# Exercise description:
In how many lines of the listing below does the word "strongest" occur? Say only the number.

Available data START

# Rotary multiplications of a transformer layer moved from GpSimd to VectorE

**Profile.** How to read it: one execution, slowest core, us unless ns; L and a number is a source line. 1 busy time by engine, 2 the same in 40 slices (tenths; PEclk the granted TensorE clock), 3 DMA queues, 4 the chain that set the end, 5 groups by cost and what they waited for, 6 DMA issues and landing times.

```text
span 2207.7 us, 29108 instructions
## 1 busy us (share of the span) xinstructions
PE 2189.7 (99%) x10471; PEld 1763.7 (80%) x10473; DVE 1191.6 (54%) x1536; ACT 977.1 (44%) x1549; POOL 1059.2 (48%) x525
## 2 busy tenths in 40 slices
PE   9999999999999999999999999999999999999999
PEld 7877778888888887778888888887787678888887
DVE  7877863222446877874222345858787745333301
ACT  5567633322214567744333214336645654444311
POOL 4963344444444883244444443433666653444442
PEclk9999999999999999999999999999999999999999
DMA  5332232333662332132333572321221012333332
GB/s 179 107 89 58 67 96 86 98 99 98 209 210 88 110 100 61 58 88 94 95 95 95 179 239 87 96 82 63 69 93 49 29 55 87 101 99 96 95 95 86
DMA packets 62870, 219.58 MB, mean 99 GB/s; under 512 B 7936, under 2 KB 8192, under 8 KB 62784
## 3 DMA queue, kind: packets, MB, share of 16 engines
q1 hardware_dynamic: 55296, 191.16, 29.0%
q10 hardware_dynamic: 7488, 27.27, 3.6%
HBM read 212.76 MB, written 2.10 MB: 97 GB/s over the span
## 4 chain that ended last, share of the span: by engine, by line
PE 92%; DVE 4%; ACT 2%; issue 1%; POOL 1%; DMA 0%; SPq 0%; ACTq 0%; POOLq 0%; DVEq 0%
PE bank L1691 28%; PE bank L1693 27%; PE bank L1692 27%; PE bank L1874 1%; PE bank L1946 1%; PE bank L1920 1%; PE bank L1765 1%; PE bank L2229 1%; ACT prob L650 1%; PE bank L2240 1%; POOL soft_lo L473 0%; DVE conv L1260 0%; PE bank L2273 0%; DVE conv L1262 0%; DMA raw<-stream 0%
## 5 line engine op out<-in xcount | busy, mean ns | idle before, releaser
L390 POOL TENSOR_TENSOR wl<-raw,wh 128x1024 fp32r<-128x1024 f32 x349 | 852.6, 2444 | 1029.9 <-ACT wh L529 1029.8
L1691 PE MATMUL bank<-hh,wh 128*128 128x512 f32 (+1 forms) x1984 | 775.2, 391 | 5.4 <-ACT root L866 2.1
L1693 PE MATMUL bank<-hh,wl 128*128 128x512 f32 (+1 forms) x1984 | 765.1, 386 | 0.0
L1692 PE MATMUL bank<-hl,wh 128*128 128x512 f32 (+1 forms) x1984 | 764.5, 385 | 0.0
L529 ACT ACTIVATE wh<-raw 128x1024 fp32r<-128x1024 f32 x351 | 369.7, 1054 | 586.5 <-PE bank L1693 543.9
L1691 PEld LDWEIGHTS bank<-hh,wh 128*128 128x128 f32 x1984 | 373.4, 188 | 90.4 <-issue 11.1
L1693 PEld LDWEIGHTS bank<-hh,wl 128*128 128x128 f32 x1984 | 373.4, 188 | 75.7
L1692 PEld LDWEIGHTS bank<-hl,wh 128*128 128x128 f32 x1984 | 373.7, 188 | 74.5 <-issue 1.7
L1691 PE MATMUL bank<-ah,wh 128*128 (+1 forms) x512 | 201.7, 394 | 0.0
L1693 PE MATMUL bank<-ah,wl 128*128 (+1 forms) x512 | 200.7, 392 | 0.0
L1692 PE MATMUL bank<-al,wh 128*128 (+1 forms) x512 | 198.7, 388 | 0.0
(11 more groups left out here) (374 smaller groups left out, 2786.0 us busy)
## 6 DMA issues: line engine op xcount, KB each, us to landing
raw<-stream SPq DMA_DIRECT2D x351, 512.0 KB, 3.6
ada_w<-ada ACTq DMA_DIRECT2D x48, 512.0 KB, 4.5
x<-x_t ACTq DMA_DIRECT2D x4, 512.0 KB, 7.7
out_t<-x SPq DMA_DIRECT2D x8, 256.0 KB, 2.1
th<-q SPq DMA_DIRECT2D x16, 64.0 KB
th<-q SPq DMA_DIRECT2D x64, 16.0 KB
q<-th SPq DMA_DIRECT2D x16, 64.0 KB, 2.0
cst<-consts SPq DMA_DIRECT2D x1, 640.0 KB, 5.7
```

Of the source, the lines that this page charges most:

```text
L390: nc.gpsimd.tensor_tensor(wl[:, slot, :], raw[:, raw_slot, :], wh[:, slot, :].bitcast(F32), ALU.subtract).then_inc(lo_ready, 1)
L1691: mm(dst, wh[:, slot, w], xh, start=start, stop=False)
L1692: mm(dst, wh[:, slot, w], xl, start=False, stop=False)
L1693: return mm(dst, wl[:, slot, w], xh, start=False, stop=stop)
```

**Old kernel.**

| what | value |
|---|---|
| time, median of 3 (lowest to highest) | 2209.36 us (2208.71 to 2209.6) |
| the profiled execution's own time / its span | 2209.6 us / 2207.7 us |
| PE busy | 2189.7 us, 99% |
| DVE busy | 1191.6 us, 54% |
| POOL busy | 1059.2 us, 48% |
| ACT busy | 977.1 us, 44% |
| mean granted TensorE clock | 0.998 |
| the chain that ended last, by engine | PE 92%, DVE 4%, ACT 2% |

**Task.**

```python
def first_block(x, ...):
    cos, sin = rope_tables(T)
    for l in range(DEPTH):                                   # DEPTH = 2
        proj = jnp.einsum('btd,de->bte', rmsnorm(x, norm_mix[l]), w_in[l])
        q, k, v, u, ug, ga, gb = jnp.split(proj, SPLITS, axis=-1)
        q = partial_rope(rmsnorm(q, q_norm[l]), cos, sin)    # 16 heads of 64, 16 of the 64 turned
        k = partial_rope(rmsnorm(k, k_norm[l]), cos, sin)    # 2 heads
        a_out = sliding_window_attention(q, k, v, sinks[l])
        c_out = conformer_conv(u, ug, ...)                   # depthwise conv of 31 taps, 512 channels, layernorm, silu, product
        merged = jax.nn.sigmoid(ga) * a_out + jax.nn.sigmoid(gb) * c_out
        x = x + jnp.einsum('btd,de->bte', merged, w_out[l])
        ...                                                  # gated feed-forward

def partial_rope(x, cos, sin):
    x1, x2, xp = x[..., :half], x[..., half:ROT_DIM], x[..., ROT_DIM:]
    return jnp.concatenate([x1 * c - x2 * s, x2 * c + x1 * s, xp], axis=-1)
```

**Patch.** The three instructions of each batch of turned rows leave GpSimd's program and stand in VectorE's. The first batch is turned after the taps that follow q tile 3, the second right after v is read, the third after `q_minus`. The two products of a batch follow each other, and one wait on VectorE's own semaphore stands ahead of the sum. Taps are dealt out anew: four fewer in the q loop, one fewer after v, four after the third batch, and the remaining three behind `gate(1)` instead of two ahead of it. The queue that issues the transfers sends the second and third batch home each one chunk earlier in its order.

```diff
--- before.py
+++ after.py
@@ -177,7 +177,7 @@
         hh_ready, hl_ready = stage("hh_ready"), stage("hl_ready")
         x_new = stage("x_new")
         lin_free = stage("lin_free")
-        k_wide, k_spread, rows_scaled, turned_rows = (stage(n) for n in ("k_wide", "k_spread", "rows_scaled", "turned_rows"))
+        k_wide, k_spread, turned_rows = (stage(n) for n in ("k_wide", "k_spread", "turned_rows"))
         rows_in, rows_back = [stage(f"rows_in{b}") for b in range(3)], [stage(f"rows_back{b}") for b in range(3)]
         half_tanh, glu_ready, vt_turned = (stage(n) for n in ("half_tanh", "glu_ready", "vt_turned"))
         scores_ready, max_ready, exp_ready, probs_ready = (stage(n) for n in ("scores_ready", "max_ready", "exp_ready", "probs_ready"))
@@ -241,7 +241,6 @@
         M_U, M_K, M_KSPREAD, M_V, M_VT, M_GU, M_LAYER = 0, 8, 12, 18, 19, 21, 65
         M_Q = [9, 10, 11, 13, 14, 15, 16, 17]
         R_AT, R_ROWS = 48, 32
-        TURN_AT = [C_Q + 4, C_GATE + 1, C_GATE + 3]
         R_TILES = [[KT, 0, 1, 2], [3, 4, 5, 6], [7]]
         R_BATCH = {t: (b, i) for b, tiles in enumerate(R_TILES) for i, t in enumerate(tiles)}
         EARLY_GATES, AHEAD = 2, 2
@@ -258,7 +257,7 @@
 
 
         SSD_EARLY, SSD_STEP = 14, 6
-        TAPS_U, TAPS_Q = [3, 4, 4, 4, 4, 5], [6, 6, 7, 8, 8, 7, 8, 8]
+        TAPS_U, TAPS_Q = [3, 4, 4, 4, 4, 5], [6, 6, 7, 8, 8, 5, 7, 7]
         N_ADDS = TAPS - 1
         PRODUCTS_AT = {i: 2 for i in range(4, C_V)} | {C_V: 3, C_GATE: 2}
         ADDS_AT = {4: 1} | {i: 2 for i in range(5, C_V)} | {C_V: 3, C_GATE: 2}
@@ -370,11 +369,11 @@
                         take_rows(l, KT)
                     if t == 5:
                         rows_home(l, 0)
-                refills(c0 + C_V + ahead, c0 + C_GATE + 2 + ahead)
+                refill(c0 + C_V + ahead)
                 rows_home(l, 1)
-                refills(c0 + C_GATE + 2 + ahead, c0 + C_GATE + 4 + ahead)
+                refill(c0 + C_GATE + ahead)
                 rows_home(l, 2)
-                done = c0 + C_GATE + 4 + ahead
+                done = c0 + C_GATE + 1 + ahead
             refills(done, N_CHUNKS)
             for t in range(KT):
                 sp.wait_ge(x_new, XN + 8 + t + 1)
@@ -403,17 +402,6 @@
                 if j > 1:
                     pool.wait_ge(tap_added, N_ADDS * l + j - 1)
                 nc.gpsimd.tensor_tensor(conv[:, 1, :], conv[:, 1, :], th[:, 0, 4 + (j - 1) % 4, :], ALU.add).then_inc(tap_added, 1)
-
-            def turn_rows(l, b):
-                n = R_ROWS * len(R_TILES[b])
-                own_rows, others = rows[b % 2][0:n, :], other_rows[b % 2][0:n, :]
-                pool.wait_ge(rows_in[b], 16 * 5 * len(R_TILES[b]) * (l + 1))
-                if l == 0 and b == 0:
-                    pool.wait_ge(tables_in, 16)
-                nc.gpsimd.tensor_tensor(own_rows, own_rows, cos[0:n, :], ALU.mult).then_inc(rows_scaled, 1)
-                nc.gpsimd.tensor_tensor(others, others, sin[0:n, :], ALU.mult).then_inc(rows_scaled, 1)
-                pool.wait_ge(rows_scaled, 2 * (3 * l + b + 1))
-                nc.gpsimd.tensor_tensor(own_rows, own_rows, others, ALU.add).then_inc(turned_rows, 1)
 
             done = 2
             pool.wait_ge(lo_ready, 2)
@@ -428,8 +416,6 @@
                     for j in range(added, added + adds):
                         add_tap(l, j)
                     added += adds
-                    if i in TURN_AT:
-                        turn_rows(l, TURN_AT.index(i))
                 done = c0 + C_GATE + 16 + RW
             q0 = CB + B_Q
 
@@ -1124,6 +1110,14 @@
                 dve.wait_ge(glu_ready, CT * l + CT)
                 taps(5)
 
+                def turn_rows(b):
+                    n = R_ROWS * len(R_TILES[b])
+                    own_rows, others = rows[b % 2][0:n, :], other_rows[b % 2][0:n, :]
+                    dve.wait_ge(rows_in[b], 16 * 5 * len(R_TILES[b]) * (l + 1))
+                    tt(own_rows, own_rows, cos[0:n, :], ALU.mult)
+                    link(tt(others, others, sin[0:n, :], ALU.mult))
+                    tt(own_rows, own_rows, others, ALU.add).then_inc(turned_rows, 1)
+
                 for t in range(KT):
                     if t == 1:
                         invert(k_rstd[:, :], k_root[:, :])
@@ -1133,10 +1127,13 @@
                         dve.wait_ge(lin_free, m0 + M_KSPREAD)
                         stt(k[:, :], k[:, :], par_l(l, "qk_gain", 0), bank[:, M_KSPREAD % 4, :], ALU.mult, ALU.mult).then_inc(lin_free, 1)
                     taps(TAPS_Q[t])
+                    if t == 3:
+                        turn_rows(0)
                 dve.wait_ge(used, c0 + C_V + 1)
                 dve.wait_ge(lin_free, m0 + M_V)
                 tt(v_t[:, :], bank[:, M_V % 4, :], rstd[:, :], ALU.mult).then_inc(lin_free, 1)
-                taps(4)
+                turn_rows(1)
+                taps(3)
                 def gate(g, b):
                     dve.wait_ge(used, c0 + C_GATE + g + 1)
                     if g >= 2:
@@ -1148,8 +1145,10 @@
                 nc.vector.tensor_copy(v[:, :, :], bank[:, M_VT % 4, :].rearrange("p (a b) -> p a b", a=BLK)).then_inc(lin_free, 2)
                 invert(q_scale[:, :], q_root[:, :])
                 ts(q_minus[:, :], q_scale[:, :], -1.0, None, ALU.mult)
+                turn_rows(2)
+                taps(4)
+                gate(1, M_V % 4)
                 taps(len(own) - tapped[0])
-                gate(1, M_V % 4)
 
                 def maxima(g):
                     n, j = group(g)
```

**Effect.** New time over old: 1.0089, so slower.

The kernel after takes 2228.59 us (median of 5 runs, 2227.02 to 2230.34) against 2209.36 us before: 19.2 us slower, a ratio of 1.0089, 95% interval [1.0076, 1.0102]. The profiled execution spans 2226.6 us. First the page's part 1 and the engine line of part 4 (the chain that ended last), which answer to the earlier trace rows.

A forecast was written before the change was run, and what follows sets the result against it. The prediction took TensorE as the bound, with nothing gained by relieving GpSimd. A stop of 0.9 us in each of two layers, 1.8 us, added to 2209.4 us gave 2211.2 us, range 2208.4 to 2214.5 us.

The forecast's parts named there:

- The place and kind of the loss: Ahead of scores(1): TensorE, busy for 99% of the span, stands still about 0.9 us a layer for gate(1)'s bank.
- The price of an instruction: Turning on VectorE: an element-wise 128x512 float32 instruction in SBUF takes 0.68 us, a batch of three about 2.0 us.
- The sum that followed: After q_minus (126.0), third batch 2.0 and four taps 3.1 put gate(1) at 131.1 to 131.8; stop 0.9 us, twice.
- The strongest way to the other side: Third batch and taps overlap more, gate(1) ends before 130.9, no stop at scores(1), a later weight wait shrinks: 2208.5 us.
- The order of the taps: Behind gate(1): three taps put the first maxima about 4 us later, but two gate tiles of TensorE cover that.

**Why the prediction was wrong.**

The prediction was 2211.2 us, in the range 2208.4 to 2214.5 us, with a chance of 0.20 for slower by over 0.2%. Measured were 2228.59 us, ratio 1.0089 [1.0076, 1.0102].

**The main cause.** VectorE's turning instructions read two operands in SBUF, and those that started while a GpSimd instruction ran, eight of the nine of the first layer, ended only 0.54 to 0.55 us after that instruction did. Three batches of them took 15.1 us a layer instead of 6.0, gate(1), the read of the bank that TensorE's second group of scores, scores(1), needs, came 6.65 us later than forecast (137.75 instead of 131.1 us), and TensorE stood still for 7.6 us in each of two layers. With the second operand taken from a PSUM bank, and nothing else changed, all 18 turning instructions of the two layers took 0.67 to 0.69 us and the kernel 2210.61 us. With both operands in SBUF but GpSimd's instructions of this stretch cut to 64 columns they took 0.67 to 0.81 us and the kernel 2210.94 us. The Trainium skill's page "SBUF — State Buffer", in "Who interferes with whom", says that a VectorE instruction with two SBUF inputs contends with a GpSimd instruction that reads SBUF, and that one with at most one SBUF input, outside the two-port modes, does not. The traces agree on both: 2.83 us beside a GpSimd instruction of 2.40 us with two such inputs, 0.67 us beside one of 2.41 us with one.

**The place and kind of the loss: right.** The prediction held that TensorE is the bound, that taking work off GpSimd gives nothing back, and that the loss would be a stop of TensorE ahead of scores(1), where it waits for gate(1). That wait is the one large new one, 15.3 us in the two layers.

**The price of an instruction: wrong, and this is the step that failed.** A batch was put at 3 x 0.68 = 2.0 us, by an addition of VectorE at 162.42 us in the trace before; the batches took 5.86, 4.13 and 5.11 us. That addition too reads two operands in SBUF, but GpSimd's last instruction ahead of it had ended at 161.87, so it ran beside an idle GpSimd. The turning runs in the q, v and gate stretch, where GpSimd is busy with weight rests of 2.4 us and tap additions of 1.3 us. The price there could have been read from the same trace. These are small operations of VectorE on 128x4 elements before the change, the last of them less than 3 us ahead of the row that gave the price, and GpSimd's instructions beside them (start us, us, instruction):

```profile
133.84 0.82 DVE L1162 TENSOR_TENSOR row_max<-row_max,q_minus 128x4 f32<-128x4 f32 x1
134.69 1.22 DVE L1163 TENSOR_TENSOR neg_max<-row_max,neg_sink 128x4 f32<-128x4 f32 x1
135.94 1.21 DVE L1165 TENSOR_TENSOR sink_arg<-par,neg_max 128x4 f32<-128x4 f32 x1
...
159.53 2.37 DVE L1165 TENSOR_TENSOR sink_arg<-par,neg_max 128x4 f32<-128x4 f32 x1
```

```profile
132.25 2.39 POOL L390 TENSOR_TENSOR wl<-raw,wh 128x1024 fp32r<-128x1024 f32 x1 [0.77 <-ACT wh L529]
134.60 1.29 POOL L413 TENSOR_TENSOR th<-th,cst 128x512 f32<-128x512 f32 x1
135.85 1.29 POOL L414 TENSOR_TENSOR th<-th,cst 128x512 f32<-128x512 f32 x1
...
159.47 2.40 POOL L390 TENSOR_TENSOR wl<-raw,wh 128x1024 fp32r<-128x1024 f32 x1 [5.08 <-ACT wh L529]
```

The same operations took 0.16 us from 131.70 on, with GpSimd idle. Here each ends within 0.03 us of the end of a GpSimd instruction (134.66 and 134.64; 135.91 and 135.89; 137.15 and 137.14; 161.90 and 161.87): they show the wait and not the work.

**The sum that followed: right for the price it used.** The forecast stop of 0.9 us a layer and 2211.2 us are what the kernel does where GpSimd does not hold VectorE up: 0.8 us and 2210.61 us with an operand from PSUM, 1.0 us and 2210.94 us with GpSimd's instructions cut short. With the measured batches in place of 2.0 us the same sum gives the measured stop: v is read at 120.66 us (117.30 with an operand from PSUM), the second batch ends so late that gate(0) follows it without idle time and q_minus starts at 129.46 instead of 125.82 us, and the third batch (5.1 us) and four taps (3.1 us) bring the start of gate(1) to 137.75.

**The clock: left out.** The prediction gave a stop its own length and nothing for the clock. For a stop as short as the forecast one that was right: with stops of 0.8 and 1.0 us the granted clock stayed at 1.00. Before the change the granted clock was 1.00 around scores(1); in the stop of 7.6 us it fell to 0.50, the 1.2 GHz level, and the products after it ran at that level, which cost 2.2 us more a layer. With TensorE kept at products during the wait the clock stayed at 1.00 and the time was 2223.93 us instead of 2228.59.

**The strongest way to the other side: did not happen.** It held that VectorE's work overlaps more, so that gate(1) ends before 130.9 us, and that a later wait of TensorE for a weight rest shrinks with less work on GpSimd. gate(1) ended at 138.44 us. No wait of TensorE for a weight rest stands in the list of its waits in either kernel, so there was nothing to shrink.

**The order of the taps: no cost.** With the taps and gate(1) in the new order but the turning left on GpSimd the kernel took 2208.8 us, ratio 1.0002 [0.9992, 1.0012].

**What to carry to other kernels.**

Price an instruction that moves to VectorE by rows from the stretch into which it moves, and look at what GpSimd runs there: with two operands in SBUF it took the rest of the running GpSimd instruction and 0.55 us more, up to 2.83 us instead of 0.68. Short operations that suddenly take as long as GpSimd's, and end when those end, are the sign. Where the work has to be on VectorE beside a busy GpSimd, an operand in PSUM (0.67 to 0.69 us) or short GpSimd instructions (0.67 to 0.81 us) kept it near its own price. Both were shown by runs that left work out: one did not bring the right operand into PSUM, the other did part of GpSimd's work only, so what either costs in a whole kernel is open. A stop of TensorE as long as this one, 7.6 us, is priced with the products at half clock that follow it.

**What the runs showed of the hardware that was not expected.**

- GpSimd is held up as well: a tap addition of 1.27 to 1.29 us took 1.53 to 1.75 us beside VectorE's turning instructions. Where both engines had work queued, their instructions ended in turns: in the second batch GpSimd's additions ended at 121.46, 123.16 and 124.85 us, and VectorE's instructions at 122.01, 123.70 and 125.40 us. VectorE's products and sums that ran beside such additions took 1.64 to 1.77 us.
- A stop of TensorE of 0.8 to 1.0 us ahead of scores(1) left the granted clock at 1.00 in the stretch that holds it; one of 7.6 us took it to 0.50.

Available data END

# Completed exercise:
2